### Task prompt
Using "marked" as the search string, find the matching lines below and copy them.

### Data excerpts
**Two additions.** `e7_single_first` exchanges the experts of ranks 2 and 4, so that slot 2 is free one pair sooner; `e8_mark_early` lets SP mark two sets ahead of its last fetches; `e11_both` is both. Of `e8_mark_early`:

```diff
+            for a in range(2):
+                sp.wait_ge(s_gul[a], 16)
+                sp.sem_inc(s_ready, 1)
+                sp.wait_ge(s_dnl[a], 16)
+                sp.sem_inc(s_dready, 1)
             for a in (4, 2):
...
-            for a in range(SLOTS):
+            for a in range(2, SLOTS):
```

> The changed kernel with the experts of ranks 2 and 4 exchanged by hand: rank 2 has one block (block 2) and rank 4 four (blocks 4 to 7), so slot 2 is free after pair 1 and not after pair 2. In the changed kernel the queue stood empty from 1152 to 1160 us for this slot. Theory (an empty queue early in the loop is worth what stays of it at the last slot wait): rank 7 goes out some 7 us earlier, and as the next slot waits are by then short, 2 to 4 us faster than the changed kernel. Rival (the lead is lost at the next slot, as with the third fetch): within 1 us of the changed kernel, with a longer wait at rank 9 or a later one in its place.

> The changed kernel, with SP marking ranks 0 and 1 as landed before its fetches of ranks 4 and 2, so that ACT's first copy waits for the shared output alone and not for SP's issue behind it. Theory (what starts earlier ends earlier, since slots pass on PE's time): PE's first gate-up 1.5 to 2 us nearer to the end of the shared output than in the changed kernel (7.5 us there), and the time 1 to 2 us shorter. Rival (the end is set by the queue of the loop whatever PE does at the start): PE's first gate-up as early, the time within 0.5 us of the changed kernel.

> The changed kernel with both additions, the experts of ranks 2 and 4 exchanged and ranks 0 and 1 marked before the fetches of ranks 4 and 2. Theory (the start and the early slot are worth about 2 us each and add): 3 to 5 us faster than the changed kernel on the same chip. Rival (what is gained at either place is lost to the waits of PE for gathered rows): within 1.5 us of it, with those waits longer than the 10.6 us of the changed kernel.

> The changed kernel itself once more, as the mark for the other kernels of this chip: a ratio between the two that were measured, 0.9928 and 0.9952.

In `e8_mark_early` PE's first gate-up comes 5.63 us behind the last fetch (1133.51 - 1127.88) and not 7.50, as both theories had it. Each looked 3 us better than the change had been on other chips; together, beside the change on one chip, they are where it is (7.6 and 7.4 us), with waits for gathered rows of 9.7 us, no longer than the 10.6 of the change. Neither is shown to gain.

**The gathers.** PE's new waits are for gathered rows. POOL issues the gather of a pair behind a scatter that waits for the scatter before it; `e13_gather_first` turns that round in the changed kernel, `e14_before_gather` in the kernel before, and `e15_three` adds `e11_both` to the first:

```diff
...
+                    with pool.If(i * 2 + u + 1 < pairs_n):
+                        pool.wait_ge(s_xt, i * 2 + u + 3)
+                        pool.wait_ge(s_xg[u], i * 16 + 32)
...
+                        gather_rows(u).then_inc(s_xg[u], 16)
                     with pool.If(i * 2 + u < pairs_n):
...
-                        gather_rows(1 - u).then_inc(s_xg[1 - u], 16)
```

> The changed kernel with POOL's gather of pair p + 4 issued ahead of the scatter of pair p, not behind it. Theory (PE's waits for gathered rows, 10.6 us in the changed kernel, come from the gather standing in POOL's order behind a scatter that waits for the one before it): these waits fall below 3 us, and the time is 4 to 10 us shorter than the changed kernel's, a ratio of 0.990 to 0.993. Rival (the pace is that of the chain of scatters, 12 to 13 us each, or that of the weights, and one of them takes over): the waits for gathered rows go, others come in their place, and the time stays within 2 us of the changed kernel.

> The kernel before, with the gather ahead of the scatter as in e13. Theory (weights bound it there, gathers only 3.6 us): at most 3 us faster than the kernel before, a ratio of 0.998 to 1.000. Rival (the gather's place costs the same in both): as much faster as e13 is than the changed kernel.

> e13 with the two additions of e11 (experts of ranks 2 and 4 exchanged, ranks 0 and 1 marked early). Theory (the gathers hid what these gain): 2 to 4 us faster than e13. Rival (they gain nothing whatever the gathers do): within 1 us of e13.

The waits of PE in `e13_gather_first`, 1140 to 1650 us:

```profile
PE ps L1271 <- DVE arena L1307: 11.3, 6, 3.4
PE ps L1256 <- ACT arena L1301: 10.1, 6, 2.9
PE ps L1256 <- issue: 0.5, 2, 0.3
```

---

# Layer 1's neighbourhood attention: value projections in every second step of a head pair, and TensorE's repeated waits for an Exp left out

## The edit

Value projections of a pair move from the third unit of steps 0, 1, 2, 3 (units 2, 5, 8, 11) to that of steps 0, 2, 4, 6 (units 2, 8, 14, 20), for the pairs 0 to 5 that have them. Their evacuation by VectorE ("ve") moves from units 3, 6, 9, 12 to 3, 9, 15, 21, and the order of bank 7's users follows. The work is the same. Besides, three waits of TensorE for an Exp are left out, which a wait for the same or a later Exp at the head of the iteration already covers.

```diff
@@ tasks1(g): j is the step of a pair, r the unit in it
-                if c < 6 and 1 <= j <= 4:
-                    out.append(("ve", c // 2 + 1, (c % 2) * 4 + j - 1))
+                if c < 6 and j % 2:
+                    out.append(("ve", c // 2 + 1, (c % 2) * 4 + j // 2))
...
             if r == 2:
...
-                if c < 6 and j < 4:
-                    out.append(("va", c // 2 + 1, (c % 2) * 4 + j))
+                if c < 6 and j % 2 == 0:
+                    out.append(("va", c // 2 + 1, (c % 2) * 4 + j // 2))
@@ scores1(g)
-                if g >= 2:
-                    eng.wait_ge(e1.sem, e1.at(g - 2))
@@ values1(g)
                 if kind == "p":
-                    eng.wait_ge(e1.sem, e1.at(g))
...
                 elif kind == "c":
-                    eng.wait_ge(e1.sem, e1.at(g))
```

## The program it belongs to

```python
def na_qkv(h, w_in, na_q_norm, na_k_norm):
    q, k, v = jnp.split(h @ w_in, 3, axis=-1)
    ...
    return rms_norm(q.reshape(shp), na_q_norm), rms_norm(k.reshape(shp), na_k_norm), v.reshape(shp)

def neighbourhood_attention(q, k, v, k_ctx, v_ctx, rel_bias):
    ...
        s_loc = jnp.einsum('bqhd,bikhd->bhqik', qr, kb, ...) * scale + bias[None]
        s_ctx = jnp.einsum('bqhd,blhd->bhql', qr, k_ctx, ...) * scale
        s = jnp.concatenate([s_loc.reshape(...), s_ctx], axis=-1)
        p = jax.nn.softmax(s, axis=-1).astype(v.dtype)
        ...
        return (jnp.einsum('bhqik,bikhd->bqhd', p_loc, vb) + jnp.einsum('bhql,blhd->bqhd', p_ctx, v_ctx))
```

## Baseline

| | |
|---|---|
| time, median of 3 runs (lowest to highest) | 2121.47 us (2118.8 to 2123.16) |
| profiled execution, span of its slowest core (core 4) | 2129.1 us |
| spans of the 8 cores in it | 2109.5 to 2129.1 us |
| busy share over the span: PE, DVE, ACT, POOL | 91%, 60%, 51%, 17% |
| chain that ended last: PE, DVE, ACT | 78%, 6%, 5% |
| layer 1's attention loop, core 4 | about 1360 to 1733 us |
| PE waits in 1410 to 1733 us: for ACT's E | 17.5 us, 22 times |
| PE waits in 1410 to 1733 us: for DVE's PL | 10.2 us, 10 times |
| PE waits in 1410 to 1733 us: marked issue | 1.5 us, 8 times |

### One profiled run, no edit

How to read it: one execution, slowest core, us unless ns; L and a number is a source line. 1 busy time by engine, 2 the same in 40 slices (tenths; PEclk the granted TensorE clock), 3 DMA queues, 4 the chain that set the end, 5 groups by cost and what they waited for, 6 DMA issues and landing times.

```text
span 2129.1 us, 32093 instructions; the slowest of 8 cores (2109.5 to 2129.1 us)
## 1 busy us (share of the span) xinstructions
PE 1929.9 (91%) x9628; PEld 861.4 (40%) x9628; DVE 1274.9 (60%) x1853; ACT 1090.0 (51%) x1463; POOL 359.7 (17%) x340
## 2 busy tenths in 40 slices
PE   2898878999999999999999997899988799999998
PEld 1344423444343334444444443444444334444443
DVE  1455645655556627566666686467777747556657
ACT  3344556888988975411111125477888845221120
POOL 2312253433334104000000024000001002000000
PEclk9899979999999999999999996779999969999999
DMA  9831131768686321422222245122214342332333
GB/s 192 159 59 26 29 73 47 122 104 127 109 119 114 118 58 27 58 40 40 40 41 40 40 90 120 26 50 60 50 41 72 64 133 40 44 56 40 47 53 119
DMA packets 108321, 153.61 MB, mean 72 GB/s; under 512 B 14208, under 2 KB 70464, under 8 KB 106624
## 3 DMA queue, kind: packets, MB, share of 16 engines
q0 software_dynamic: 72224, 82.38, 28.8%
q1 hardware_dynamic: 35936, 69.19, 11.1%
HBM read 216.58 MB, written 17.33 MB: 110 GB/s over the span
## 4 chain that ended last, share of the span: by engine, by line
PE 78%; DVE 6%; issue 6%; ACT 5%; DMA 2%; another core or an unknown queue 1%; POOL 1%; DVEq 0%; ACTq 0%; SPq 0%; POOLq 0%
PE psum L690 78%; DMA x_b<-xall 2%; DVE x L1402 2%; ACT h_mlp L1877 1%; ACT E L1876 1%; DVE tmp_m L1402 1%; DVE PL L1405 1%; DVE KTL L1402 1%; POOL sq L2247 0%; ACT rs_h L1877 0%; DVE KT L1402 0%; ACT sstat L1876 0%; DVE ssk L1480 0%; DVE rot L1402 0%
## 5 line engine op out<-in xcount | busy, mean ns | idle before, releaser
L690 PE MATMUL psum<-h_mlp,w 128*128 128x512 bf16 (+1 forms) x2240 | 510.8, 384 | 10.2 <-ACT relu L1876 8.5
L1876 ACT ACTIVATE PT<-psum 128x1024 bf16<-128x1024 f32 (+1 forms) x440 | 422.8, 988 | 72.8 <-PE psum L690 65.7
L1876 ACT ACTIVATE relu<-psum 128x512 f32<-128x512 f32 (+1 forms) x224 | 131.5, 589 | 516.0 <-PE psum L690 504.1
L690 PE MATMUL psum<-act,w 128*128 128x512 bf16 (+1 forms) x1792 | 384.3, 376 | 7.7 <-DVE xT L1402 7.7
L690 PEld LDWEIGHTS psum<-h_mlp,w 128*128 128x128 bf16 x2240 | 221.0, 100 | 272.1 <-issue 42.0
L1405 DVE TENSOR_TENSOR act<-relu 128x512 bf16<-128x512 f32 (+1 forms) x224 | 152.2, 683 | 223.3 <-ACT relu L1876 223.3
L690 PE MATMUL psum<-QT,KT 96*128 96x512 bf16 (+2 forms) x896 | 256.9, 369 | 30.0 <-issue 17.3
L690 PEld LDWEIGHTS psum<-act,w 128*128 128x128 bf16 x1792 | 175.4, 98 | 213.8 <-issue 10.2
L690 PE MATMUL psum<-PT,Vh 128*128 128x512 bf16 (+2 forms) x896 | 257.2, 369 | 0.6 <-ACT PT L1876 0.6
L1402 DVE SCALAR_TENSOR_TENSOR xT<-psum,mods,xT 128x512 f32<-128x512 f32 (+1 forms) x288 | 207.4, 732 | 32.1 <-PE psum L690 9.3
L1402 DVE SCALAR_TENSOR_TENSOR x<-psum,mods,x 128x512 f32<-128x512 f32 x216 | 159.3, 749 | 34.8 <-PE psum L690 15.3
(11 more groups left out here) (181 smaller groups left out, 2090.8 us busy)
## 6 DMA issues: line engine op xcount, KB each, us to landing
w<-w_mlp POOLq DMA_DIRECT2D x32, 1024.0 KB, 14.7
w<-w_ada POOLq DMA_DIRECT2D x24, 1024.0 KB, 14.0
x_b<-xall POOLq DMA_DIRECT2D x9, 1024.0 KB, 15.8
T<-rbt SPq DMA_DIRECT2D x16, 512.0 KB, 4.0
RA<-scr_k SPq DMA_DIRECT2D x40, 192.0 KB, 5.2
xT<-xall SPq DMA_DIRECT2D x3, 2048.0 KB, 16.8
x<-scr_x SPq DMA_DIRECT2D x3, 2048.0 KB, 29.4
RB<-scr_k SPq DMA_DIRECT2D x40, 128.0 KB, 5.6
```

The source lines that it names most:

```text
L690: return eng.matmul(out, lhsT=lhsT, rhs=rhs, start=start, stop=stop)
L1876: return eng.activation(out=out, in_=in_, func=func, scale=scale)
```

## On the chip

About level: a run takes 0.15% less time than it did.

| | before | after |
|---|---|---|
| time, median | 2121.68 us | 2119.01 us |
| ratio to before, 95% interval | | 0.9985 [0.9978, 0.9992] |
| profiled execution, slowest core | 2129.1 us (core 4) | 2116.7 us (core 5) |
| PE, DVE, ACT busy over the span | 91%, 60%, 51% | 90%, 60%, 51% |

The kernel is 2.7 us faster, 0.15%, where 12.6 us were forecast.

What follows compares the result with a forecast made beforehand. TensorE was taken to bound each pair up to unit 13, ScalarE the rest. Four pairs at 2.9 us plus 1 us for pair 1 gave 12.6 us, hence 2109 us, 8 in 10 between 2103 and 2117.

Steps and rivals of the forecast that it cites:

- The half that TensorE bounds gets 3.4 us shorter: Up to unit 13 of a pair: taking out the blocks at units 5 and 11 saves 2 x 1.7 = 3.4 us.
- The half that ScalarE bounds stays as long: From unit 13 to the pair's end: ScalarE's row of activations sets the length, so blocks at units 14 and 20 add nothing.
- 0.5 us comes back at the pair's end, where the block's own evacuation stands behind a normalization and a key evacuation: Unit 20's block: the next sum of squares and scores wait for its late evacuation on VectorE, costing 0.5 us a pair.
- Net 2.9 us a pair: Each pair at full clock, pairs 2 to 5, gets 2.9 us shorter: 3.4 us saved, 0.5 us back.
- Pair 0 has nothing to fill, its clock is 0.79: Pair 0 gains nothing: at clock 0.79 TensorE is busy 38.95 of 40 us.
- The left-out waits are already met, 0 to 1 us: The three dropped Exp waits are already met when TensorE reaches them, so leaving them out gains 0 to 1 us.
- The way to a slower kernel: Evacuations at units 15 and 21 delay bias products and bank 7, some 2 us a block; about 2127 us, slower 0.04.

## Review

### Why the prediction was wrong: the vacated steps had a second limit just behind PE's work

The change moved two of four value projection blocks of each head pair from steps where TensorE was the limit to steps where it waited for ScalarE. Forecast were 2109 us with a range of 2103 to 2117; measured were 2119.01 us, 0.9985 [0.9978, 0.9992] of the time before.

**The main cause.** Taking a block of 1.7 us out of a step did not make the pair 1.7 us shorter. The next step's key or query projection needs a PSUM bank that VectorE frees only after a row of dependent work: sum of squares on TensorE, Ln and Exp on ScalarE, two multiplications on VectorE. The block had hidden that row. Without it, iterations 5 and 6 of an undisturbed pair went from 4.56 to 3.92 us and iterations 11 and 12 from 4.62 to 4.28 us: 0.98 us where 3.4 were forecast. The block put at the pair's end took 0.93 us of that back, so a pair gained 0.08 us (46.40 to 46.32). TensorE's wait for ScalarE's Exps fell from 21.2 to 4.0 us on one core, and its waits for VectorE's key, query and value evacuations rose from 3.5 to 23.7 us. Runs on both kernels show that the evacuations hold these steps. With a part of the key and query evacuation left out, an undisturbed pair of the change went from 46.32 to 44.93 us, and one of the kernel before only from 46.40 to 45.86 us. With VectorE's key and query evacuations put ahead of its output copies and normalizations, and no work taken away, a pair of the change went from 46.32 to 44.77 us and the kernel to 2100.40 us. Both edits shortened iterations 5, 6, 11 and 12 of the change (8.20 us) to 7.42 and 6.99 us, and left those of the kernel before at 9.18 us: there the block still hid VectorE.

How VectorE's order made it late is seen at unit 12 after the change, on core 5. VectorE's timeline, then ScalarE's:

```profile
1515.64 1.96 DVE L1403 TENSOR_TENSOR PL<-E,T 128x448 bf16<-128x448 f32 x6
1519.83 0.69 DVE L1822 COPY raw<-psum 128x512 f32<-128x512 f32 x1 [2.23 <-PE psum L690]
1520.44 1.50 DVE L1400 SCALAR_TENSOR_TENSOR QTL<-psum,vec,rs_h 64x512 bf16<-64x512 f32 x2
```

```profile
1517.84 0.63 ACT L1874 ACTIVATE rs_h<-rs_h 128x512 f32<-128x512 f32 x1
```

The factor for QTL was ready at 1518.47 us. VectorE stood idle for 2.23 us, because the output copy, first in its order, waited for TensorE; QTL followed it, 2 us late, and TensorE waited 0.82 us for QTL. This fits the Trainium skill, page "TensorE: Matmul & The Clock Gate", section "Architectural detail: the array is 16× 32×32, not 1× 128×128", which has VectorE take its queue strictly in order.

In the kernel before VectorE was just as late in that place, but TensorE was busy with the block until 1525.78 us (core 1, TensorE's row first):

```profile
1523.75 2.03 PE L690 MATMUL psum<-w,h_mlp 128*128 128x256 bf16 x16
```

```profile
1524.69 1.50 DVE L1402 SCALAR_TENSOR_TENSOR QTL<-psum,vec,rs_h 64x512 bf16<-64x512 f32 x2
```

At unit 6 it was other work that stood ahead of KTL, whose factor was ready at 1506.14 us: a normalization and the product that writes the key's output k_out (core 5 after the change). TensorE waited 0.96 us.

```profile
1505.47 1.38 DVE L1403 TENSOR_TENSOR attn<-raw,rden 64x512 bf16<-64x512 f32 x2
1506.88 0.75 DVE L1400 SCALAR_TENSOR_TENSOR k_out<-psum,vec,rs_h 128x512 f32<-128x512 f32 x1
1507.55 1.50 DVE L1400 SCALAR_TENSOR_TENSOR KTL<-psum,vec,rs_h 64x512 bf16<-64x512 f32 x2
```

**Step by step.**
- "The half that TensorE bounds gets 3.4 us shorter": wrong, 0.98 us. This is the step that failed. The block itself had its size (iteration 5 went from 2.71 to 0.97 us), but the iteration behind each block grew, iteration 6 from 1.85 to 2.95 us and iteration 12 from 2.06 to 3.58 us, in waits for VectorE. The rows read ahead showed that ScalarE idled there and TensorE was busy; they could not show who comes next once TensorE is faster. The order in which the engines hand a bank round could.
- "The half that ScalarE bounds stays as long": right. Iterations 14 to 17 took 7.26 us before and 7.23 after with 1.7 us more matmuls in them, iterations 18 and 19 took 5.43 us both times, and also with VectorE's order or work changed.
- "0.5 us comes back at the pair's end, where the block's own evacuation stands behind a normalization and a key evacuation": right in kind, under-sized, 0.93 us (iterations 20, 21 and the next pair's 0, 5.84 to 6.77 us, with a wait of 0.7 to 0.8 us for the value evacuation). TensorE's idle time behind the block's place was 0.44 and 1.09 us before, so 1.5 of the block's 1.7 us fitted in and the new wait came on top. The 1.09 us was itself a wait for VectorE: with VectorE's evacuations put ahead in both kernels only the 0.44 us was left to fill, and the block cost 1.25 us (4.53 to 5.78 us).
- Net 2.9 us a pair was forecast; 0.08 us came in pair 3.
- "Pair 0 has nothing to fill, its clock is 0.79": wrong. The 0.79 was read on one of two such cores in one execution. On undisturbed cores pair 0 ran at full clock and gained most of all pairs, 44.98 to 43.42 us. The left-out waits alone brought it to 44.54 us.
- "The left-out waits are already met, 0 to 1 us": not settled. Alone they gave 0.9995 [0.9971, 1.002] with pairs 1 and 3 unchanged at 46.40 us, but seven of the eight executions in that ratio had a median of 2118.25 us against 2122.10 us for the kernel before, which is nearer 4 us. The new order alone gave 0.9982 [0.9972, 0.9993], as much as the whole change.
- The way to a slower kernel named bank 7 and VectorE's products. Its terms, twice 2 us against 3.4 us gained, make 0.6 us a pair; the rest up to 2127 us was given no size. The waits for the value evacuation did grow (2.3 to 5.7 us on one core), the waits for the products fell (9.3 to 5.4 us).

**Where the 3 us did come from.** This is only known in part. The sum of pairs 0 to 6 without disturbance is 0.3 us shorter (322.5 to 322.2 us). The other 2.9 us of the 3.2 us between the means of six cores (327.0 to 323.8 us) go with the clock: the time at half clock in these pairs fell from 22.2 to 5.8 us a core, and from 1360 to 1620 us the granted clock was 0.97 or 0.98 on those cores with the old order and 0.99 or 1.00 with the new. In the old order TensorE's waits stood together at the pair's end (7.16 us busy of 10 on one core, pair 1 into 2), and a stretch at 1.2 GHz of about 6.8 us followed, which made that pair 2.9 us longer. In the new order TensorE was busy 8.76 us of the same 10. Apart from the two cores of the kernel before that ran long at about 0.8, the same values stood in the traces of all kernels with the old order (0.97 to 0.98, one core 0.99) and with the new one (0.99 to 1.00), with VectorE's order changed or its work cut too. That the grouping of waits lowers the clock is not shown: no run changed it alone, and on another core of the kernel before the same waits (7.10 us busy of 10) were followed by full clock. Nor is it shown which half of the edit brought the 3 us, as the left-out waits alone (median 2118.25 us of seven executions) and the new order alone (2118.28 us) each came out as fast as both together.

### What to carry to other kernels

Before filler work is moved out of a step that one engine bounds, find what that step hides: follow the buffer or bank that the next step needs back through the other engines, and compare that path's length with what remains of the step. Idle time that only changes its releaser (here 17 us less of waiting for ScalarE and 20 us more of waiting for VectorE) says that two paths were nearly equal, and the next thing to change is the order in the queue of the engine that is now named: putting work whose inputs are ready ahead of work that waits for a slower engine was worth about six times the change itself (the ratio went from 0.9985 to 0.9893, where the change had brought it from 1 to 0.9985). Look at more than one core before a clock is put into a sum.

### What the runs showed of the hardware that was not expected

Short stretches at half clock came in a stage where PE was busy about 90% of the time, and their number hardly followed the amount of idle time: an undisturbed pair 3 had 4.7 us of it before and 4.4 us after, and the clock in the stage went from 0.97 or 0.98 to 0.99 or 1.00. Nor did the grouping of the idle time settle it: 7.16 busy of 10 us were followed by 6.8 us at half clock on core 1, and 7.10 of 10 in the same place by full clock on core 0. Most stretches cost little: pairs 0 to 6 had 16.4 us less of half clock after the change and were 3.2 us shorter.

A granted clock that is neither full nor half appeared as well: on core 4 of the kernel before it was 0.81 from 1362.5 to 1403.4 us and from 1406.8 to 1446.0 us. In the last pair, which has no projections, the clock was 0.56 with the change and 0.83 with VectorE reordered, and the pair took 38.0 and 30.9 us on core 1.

### Task response
> The changed kernel with both additions, the experts of ranks 2 and 4 exchanged and ranks 0 and 1 marked before the fetches of ranks 4 and 2. Theory (the start and the early slot are worth about 2 us each and add): 3 to 5 us faster than the changed kernel on the same chip. Rival (what is gained at either place is lost to the waits of PE for gathered rows): within 1.5 us of it, with those waits longer than the 10.6 us of the changed kernel.
> e13 with the two additions of e11 (experts of ranks 2 and 4 exchanged, ranks 0 and 1 marked early). Theory (the gathers hid what these gain): 2 to 4 us faster than e13. Rival (they gain nothing whatever the gathers do): within 1 us of e13.
| PE waits in 1410 to 1733 us: marked issue | 1.5 us, 8 times |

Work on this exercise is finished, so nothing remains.